>>

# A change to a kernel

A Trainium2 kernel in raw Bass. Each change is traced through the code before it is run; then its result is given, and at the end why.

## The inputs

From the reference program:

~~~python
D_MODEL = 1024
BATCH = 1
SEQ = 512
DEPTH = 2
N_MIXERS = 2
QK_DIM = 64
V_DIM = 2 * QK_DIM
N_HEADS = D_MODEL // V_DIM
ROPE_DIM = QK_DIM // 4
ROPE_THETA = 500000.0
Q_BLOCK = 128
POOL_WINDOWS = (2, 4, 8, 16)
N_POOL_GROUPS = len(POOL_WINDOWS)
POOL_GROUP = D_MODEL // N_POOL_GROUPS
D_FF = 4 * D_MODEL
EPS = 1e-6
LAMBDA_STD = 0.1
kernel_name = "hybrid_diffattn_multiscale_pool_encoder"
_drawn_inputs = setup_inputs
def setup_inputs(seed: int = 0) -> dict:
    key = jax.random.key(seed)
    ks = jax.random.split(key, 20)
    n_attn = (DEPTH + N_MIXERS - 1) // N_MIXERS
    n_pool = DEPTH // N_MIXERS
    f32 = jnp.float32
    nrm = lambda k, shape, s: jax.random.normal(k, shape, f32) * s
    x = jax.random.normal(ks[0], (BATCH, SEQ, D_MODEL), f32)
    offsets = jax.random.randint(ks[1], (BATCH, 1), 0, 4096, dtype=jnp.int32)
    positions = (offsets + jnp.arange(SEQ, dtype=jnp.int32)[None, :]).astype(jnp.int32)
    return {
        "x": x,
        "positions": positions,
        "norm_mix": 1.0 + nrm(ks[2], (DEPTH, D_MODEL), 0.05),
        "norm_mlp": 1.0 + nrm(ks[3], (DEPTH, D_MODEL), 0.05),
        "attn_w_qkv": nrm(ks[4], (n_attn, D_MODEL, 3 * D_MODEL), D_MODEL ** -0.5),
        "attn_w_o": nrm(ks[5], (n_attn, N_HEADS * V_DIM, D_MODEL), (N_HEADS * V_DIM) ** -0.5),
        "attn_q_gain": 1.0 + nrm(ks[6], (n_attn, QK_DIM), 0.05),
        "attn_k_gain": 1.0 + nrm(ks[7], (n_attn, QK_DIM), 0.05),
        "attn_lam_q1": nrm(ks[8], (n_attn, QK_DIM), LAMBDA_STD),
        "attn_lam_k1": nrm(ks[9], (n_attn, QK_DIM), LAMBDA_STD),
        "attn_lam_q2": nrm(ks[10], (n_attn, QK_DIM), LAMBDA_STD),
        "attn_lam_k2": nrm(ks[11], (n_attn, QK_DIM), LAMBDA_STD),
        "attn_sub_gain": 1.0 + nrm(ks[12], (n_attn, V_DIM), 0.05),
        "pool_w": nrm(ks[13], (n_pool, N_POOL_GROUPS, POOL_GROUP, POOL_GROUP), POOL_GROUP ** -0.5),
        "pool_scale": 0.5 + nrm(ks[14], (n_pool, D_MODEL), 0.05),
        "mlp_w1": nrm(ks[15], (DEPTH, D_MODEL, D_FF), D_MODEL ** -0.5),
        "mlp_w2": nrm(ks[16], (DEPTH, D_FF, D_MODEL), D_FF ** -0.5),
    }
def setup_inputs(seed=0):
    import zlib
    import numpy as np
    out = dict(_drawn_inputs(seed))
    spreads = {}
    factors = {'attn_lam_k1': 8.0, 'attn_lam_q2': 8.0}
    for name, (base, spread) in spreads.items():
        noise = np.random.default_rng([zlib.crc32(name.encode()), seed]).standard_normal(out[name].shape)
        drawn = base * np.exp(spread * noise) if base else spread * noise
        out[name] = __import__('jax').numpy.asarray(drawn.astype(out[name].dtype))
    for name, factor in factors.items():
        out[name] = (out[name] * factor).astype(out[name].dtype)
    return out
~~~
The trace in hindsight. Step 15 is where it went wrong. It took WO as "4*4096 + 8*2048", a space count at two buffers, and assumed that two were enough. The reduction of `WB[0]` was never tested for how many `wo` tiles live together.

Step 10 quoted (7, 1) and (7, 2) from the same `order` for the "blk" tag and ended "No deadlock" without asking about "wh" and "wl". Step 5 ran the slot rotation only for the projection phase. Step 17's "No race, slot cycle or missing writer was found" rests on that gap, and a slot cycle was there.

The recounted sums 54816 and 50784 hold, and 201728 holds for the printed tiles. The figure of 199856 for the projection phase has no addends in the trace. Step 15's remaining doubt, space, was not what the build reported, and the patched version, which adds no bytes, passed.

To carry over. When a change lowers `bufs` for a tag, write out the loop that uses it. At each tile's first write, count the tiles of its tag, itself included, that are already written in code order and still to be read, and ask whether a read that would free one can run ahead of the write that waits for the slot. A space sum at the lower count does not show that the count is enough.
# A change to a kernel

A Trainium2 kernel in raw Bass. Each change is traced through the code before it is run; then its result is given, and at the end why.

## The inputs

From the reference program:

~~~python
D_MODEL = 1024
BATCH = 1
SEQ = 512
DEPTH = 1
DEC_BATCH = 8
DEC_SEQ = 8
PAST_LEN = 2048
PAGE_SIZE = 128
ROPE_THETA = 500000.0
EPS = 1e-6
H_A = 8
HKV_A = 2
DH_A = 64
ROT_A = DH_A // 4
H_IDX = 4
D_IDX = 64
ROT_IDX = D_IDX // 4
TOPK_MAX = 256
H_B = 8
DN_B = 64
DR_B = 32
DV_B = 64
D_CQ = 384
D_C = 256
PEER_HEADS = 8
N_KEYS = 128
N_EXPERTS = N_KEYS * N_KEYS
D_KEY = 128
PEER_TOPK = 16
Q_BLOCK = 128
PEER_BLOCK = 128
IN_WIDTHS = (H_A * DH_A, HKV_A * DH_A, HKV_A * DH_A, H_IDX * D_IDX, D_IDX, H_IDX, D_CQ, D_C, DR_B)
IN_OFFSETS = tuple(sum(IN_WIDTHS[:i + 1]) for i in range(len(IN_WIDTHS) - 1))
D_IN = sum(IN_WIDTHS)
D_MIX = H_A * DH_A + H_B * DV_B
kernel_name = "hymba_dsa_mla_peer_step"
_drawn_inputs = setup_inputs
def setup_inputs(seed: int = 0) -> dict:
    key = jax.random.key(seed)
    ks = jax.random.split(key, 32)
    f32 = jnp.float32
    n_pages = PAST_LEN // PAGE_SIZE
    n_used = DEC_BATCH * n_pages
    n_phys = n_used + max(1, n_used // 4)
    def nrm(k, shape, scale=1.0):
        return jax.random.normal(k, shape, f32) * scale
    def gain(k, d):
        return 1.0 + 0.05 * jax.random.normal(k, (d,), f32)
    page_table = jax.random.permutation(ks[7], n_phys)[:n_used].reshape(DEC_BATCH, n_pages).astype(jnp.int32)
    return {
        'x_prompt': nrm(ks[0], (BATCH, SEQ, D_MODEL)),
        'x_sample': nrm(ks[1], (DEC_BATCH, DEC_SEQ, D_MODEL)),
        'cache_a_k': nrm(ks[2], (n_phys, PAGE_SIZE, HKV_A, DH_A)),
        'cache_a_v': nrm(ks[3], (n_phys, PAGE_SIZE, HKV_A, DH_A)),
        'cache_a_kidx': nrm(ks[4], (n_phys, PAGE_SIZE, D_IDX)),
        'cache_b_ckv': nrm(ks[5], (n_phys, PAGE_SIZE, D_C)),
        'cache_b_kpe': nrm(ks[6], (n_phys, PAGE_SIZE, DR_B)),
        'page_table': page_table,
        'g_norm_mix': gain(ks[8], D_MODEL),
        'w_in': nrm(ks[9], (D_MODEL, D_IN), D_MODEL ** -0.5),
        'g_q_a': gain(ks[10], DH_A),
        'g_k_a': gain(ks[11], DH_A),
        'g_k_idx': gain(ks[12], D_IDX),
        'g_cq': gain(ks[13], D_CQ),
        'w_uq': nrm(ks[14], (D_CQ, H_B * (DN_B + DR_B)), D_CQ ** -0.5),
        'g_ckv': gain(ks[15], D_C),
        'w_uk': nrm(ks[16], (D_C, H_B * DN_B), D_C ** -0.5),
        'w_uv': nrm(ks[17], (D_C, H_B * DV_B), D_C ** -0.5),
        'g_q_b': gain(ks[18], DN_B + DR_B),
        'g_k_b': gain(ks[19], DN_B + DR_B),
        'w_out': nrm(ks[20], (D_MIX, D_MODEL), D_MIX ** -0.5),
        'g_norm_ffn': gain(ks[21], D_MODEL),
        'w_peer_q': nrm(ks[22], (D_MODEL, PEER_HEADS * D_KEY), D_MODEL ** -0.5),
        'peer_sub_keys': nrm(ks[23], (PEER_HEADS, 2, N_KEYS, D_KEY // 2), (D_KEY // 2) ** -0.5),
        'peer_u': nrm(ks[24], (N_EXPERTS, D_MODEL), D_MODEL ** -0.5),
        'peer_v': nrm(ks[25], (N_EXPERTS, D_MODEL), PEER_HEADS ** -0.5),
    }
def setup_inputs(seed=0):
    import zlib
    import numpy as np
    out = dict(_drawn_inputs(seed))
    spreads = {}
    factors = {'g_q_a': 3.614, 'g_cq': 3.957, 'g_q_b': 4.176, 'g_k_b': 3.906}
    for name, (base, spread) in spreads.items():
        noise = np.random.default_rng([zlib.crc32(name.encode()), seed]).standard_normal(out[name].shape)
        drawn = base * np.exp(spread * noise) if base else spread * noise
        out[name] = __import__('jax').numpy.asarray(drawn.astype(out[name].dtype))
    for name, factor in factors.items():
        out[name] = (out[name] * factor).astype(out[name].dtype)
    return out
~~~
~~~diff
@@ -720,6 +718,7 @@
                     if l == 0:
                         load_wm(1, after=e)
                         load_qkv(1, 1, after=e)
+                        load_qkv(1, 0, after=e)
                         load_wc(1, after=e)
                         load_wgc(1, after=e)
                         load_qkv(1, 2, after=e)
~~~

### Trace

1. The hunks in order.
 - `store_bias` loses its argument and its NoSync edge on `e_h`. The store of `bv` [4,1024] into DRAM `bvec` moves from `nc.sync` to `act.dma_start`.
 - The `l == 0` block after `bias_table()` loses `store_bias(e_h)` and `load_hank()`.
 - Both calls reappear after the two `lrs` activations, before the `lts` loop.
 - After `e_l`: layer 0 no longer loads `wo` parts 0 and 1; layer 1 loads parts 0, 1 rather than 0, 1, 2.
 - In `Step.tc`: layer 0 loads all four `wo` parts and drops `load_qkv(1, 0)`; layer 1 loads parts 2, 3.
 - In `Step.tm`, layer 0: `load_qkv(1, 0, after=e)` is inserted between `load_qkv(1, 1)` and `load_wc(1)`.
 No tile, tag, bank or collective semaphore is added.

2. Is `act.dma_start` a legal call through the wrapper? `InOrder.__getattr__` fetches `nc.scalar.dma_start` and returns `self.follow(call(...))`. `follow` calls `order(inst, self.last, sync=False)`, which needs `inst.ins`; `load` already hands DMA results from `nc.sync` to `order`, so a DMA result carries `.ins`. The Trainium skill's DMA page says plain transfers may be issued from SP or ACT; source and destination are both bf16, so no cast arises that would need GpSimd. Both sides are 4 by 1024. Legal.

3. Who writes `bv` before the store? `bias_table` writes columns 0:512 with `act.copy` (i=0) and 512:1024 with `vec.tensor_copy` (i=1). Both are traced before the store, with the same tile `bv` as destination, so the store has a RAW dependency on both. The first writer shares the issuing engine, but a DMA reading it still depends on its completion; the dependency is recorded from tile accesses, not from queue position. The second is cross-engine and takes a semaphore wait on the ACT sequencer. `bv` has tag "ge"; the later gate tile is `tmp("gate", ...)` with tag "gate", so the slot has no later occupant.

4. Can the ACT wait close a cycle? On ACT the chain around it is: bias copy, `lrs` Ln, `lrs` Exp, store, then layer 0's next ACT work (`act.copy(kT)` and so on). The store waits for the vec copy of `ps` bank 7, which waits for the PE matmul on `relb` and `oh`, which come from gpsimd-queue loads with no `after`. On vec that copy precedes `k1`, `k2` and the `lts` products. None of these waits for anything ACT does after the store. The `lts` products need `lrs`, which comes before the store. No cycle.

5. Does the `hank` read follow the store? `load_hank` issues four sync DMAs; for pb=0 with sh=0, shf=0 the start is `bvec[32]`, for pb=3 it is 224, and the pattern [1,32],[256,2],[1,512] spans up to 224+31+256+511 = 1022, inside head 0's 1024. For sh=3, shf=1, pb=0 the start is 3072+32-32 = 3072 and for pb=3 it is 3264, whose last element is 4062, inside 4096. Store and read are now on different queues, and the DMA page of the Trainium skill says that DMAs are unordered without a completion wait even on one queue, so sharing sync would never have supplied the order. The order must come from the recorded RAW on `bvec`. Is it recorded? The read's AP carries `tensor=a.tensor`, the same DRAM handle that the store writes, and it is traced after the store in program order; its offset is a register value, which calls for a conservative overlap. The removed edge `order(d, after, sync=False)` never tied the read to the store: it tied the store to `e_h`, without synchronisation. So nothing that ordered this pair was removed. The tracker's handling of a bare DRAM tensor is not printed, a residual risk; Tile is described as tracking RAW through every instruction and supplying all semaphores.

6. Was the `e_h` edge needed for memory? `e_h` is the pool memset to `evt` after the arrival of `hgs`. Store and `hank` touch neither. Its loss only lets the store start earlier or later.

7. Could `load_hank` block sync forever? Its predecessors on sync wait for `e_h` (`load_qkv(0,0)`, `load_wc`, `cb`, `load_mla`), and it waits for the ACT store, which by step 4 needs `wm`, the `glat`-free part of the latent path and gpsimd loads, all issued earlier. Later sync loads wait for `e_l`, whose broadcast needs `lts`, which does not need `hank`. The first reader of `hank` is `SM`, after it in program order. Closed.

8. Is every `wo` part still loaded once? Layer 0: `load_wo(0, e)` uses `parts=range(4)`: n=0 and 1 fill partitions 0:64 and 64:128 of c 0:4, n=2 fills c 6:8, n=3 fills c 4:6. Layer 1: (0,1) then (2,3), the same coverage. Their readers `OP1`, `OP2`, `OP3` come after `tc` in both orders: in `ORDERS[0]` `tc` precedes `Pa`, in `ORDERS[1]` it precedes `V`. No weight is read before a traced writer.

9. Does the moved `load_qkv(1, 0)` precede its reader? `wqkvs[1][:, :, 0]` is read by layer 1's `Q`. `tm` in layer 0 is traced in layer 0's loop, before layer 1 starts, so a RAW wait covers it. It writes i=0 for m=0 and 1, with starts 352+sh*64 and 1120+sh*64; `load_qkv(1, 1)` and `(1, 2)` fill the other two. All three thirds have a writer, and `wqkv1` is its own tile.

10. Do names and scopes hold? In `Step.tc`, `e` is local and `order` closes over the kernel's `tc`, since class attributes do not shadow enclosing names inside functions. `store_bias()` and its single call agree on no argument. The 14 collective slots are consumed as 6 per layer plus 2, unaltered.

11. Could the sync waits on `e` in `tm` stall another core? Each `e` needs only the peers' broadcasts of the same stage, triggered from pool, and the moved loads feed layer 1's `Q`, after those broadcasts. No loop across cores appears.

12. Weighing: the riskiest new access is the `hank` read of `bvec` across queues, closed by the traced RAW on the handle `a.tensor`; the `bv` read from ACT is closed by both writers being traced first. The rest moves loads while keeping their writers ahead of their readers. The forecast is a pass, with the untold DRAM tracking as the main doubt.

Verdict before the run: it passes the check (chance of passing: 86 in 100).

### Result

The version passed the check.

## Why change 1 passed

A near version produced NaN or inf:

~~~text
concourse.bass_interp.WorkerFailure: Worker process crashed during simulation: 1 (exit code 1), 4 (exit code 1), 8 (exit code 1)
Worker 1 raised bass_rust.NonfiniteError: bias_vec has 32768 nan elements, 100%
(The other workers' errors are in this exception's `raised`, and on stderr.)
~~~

<<

- **Directions**
A single number is asked for: how many lines in the entries above hold the string "collective".

- **Response for this exercise**
2